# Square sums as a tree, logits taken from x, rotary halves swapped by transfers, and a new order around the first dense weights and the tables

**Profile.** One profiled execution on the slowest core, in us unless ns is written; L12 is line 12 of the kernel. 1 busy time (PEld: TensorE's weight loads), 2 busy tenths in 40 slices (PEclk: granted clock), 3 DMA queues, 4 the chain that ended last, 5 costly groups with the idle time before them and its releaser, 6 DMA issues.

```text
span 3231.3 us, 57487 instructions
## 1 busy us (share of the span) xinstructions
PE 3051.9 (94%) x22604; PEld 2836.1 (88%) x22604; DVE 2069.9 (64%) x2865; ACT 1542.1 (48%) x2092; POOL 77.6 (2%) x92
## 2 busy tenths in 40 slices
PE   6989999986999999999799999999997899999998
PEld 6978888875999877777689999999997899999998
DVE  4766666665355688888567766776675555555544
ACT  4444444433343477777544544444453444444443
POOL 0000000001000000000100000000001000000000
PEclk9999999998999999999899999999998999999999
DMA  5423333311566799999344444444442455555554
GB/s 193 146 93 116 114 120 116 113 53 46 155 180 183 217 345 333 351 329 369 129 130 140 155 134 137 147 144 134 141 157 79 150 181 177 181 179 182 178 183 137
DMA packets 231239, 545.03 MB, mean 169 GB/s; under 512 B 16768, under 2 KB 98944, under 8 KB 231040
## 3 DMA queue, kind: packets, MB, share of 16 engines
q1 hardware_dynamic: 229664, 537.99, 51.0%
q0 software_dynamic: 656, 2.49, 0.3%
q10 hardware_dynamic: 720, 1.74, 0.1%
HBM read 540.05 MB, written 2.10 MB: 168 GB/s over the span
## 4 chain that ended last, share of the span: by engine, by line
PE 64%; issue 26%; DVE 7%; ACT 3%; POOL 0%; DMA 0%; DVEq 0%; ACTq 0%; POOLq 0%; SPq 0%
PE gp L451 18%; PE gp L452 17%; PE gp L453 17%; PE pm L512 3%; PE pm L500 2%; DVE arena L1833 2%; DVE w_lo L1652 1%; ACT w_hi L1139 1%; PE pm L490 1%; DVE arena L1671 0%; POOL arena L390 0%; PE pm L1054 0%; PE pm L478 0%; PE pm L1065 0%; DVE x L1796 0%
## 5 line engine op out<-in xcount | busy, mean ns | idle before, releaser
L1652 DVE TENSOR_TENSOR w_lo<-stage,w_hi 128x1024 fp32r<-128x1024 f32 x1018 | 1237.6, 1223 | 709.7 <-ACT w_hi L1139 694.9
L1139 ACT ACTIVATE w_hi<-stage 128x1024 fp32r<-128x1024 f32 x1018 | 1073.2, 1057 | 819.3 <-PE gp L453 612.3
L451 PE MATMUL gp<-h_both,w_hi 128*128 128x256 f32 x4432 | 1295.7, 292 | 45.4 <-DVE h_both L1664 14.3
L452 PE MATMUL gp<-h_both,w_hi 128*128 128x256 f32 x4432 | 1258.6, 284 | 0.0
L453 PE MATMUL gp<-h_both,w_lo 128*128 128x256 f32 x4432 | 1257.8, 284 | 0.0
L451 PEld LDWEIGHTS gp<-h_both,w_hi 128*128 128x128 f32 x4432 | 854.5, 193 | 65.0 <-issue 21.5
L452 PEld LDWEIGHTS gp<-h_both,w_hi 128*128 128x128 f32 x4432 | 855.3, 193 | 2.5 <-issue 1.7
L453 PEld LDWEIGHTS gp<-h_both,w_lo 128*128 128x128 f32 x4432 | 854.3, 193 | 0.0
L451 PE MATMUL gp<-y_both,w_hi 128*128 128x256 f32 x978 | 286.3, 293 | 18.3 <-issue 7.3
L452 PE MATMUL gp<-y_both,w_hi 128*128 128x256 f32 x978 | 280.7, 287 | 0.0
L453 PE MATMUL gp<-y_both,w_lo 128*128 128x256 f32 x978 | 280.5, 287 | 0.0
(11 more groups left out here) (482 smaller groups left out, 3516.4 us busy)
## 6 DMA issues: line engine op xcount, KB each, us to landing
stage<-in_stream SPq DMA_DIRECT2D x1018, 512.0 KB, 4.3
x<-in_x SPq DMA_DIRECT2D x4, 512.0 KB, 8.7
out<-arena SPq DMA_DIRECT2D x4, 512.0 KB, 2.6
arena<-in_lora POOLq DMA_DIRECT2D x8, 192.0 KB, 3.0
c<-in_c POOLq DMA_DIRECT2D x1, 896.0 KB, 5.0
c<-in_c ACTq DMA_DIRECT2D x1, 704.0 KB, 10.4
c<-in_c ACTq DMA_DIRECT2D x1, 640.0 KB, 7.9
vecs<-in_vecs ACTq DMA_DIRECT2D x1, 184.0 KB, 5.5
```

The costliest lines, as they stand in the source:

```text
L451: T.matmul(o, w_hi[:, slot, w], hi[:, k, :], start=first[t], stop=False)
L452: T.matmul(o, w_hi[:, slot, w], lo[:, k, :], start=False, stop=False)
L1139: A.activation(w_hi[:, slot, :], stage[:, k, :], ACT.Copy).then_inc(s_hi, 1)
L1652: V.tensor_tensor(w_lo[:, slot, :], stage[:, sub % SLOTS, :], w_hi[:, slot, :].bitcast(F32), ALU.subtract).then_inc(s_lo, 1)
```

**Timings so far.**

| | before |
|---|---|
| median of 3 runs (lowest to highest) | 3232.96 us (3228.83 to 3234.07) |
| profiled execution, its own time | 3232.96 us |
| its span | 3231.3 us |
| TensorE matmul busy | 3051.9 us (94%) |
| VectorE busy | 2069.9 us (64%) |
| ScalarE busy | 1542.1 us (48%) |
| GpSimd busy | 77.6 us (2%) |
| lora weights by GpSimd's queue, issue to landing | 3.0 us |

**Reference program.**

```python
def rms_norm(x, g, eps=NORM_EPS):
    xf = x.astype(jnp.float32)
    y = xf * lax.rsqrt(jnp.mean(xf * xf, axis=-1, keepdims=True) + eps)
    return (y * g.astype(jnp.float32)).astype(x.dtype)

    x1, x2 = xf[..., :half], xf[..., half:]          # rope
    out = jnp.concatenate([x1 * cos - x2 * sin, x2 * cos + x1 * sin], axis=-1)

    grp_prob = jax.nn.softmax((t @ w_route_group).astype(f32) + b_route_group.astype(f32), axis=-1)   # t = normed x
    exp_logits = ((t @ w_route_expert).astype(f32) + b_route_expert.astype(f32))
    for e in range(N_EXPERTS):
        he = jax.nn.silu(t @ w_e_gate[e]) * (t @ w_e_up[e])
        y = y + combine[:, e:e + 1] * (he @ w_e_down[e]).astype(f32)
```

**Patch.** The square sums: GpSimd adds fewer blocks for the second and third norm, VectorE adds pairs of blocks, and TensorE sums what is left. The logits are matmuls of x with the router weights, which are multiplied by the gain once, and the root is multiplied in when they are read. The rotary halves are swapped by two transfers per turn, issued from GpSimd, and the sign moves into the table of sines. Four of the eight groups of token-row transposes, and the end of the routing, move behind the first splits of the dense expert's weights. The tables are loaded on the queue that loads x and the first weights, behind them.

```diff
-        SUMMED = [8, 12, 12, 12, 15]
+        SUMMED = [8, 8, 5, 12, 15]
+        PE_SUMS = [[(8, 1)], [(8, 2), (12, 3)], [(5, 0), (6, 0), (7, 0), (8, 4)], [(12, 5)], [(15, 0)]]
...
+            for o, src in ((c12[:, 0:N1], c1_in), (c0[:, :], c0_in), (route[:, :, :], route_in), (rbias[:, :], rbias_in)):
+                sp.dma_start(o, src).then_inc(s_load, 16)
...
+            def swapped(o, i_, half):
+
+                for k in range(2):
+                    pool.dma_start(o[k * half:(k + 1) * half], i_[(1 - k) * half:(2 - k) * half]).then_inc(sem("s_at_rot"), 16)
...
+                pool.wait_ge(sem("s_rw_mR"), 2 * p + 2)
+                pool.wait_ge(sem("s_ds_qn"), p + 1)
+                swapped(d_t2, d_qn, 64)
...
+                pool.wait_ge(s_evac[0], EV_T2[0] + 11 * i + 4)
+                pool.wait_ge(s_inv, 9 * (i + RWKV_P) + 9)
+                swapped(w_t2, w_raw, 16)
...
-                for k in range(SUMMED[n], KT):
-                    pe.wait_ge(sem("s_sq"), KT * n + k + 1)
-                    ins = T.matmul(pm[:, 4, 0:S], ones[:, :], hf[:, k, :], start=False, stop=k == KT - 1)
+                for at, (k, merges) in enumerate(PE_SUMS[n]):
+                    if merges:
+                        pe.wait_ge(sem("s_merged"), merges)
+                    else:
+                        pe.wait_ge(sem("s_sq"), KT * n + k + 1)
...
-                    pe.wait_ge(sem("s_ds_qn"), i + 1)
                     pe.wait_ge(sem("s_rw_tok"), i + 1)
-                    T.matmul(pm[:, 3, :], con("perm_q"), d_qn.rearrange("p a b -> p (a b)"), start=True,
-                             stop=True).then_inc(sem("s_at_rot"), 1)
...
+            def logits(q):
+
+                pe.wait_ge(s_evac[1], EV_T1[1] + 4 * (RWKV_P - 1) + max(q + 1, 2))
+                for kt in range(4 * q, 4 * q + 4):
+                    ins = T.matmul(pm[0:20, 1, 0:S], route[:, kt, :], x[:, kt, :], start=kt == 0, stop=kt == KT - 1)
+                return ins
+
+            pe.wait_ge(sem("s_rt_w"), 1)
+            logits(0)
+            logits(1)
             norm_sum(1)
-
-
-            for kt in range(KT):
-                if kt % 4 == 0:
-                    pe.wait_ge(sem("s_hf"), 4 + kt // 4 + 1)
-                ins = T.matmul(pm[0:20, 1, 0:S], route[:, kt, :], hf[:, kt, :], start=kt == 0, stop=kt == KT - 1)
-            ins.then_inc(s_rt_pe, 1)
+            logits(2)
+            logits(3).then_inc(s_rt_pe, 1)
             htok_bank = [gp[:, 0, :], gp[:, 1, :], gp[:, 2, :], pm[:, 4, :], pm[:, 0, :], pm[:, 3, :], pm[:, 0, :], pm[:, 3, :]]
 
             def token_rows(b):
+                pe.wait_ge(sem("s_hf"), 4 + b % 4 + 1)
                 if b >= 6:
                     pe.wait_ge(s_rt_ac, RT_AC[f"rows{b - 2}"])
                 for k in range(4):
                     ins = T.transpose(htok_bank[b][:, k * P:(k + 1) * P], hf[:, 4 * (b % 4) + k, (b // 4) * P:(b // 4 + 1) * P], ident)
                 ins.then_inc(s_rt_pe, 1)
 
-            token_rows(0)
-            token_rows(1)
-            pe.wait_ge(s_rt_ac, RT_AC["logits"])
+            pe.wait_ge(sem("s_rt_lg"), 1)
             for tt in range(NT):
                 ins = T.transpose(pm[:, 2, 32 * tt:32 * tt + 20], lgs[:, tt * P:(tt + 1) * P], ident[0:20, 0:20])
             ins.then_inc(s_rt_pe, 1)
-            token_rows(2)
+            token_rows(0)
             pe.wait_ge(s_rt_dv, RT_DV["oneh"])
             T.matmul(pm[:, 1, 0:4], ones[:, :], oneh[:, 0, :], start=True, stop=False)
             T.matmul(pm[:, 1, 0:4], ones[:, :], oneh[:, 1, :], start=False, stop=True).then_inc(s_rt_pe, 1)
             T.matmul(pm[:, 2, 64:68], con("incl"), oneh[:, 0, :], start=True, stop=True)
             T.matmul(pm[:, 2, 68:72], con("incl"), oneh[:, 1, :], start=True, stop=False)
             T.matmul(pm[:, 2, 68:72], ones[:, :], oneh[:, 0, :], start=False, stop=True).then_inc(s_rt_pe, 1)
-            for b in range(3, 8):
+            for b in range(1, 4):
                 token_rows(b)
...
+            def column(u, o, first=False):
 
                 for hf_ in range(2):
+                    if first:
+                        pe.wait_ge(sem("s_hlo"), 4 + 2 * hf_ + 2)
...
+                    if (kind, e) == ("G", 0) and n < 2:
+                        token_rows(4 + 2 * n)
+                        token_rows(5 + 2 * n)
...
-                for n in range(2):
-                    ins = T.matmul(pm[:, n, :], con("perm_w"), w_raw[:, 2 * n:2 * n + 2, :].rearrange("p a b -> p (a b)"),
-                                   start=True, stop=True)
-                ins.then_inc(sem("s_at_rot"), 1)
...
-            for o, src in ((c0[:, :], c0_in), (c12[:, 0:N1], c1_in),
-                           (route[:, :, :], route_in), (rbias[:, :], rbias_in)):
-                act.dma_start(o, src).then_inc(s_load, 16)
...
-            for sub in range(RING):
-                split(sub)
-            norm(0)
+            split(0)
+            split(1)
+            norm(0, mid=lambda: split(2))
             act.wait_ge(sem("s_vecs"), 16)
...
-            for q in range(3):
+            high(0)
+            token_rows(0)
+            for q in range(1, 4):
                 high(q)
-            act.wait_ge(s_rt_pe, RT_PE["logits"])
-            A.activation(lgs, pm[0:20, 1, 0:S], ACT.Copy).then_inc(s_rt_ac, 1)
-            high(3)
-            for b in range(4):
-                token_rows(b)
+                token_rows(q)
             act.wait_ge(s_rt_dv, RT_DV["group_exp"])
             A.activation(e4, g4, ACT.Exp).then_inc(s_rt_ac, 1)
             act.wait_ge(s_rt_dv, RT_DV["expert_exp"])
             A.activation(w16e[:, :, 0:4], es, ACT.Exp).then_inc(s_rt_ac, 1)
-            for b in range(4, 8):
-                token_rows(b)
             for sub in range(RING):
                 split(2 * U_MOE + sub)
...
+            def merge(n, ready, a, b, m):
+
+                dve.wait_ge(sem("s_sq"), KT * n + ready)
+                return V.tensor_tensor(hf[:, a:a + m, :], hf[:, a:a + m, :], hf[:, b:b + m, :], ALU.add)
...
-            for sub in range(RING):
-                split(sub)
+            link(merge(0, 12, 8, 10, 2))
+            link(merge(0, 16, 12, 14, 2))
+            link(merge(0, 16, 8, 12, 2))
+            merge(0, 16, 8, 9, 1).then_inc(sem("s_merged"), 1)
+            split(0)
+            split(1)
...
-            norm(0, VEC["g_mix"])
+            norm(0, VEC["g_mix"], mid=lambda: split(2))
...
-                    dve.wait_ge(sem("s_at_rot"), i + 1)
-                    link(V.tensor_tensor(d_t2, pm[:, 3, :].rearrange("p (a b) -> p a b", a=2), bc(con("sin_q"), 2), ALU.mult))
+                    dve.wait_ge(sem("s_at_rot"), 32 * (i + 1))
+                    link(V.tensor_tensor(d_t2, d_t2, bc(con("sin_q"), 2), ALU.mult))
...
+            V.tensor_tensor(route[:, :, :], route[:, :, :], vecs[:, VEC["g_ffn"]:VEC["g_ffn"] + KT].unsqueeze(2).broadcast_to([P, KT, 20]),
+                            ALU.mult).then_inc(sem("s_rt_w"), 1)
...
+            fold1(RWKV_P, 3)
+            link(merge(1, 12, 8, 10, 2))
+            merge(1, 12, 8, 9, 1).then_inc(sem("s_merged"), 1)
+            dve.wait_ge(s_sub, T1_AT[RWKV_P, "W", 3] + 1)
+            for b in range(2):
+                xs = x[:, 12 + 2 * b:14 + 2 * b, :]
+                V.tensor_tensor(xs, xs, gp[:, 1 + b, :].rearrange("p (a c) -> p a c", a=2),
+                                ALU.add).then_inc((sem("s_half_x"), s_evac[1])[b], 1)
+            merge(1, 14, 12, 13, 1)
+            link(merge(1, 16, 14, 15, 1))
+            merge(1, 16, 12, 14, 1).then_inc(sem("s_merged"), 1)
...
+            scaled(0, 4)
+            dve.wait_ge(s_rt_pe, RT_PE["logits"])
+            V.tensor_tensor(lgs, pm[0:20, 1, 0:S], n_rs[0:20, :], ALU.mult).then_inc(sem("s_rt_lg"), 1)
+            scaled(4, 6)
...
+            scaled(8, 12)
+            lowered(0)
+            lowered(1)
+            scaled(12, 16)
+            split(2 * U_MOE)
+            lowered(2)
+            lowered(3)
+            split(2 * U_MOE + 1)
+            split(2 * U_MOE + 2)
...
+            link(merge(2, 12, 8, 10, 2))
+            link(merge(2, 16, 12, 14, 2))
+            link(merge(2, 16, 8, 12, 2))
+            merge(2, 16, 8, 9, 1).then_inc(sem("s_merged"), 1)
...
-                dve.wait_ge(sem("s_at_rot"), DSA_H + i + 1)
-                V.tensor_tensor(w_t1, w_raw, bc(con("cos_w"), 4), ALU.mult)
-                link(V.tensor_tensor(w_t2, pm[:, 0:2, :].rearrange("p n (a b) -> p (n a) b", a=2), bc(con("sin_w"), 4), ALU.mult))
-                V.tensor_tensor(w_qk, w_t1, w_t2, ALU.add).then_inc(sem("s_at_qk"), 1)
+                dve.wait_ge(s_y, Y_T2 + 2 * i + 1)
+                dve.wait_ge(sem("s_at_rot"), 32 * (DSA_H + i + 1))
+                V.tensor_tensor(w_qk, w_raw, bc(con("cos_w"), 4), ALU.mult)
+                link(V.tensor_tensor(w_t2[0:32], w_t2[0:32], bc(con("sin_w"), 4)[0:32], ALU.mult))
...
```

__What you are asked to do__. Given the data above, which lines hold the string "LDWEIGHTS"? Return them.

__Result for this exercise__.
L451 PEld LDWEIGHTS gp<-h_both,w_hi 128*128 128x128 f32 x4432 | 854.5, 193 | 65.0 <-issue 21.5
L452 PEld LDWEIGHTS gp<-h_both,w_hi 128*128 128x128 f32 x4432 | 855.3, 193 | 2.5 <-issue 1.7
L453 PEld LDWEIGHTS gp<-h_both,w_lo 128*128 128x128 f32 x4432 | 854.3, 193 | 0.0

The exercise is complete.